▶ **Exercise**: Nothing but the lines from the one with "start in instruction I-2890" through the final line of the entries below should be written out, each exactly as given.

Segment Start: Extracted information

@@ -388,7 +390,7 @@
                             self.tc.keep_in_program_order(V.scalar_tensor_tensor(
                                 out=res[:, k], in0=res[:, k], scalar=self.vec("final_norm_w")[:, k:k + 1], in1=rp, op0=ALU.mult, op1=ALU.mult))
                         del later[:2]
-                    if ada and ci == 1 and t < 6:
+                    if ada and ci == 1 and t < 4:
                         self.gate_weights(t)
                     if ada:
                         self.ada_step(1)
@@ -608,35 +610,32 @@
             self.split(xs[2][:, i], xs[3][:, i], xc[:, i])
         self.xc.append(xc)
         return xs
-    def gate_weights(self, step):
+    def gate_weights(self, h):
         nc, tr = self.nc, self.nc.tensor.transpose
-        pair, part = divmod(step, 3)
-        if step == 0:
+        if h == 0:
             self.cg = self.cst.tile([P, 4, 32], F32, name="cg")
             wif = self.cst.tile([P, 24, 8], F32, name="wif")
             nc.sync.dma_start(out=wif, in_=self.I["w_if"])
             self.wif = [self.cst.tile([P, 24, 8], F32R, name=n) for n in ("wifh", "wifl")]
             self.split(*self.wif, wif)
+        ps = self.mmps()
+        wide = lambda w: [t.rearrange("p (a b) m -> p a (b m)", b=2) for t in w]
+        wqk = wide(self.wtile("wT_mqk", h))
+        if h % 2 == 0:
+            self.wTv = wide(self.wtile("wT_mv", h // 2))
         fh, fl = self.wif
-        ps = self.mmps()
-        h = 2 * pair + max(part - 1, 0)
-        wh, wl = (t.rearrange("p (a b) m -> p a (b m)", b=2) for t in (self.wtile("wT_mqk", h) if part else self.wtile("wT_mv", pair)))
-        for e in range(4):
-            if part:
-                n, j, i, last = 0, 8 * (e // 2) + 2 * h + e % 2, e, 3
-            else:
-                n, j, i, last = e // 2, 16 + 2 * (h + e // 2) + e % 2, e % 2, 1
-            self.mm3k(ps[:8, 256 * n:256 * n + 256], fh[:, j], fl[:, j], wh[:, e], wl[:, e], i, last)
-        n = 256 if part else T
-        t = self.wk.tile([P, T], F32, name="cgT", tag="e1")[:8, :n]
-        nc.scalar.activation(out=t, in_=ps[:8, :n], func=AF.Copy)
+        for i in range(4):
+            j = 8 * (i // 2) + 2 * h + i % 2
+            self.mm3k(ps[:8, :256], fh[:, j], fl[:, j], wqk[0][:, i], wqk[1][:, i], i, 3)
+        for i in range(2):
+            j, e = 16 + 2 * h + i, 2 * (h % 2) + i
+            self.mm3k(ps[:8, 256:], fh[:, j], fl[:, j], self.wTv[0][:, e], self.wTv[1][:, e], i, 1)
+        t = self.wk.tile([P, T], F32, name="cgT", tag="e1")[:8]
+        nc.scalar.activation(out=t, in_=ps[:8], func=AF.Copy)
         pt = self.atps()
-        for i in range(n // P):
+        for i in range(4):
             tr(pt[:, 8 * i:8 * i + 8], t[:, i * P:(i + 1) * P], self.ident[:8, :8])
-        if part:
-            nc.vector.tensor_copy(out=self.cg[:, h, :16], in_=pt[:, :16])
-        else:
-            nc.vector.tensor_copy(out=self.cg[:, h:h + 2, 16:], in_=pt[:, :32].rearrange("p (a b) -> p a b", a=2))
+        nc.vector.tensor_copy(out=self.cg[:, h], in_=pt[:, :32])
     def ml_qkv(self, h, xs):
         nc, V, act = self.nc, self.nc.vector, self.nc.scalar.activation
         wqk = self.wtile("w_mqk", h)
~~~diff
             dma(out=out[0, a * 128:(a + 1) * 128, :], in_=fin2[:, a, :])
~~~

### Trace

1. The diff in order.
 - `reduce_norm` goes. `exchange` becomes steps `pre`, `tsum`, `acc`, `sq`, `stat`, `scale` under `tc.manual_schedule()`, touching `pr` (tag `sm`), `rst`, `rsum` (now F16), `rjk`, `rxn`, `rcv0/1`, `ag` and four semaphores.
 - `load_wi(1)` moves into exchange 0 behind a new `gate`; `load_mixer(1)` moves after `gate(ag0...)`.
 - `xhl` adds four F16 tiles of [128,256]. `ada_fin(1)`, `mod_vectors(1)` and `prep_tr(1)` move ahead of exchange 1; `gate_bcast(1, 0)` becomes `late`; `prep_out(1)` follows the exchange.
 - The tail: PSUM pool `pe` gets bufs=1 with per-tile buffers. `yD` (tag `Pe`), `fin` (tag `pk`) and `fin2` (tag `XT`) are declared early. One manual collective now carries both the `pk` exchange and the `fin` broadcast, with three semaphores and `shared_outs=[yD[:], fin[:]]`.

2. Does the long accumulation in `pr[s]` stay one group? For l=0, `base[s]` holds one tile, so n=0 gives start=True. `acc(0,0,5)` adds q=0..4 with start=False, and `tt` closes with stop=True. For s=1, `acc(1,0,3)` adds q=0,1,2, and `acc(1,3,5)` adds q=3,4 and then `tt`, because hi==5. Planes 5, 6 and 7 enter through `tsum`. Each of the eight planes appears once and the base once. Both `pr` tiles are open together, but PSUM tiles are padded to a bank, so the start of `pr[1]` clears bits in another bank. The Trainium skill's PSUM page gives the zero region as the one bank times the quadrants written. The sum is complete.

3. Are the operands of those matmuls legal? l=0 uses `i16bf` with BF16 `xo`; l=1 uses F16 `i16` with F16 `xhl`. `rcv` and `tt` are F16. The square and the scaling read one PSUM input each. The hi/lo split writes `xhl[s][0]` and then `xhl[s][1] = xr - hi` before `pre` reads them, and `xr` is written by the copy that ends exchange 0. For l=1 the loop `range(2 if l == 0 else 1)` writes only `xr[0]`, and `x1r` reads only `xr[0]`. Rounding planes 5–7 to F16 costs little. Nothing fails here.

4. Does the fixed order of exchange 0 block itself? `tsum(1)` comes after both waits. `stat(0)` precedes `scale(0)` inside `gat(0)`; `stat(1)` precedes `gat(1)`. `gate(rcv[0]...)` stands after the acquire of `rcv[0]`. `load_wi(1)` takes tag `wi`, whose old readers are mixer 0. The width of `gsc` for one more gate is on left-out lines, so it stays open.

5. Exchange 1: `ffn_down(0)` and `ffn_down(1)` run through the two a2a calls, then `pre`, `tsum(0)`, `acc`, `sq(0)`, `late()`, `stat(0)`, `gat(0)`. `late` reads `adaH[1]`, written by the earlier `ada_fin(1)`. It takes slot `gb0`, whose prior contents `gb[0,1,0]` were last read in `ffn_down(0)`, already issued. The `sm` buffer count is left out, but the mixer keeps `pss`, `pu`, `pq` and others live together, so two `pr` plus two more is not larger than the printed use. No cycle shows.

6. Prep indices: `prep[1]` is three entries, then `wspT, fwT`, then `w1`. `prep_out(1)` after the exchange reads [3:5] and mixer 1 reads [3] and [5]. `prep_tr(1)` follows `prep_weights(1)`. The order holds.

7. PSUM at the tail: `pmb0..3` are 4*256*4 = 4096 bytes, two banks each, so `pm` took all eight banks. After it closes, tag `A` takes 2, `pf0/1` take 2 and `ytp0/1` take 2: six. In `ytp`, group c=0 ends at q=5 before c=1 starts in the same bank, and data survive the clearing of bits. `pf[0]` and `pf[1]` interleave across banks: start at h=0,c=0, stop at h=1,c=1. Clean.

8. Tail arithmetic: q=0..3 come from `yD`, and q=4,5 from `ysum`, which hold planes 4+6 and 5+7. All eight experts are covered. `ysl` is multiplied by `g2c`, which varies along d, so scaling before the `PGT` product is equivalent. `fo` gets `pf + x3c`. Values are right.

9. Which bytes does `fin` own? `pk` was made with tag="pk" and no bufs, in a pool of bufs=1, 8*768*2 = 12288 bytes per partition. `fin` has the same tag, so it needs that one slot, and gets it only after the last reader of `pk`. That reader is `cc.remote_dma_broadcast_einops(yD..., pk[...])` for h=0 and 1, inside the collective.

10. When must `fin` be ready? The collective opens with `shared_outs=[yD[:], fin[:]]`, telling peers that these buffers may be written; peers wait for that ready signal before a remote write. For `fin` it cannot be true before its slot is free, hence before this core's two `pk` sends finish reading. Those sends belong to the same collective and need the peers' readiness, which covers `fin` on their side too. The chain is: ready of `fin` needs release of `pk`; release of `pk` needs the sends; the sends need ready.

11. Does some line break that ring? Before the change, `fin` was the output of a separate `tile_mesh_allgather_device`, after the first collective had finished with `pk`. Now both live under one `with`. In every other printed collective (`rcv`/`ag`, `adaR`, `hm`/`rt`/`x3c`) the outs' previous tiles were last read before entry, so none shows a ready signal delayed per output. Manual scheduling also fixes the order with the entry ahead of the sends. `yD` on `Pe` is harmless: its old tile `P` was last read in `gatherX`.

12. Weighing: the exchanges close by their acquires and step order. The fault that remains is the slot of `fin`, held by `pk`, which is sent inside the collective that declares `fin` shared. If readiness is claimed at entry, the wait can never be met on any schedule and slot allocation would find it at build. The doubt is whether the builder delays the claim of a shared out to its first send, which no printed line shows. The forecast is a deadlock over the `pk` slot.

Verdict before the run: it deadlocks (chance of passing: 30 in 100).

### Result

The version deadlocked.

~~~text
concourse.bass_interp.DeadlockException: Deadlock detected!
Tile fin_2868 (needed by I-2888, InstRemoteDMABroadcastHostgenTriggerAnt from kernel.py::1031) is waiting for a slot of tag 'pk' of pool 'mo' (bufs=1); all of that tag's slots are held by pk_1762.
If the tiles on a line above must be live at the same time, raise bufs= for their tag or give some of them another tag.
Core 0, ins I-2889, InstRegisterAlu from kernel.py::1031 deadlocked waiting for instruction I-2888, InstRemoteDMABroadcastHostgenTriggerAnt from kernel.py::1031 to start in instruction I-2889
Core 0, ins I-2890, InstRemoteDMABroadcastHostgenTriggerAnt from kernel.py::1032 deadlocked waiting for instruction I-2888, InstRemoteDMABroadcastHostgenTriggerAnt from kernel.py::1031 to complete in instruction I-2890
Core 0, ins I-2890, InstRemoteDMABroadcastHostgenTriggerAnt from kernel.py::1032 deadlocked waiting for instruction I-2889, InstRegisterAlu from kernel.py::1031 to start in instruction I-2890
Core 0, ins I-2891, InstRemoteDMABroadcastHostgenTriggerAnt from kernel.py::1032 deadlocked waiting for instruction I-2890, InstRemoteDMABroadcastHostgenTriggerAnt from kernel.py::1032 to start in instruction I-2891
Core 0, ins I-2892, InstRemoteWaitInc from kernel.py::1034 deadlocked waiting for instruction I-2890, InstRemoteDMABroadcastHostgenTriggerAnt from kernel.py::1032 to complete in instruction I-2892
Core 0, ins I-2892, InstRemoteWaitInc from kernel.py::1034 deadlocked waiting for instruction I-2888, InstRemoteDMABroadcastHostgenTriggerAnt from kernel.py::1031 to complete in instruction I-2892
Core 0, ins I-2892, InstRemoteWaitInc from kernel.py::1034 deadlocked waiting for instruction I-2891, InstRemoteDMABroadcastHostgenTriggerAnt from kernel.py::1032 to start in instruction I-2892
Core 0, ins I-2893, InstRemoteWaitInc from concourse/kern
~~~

Segment End: Extracted information

▶ **Your response**:
Core 0, ins I-2890, InstRemoteDMABroadcastHostgenTriggerAnt from kernel.py::1032 deadlocked waiting for instruction I-2889, InstRegisterAlu from kernel.py::1031 to start in instruction I-2890
Core 0, ins I-2891, InstRemoteDMABroadcastHostgenTriggerAnt from kernel.py::1032 deadlocked waiting for instruction I-2890, InstRemoteDMABroadcastHostgenTriggerAnt from kernel.py::1032 to start in instruction I-2891
Core 0, ins I-2892, InstRemoteWaitInc from kernel.py::1034 deadlocked waiting for instruction I-2890, InstRemoteDMABroadcastHostgenTriggerAnt from kernel.py::1032 to complete in instruction I-2892
Core 0, ins I-2892, InstRemoteWaitInc from kernel.py::1034 deadlocked waiting for instruction I-2888, InstRemoteDMABroadcastHostgenTriggerAnt from kernel.py::1031 to complete in instruction I-2892
Core 0, ins I-2892, InstRemoteWaitInc from kernel.py::1034 deadlocked waiting for instruction I-2891, InstRemoteDMABroadcastHostgenTriggerAnt from kernel.py::1032 to start in instruction I-2892
Core 0, ins I-2893, InstRemoteWaitInc from concourse/kern
~~~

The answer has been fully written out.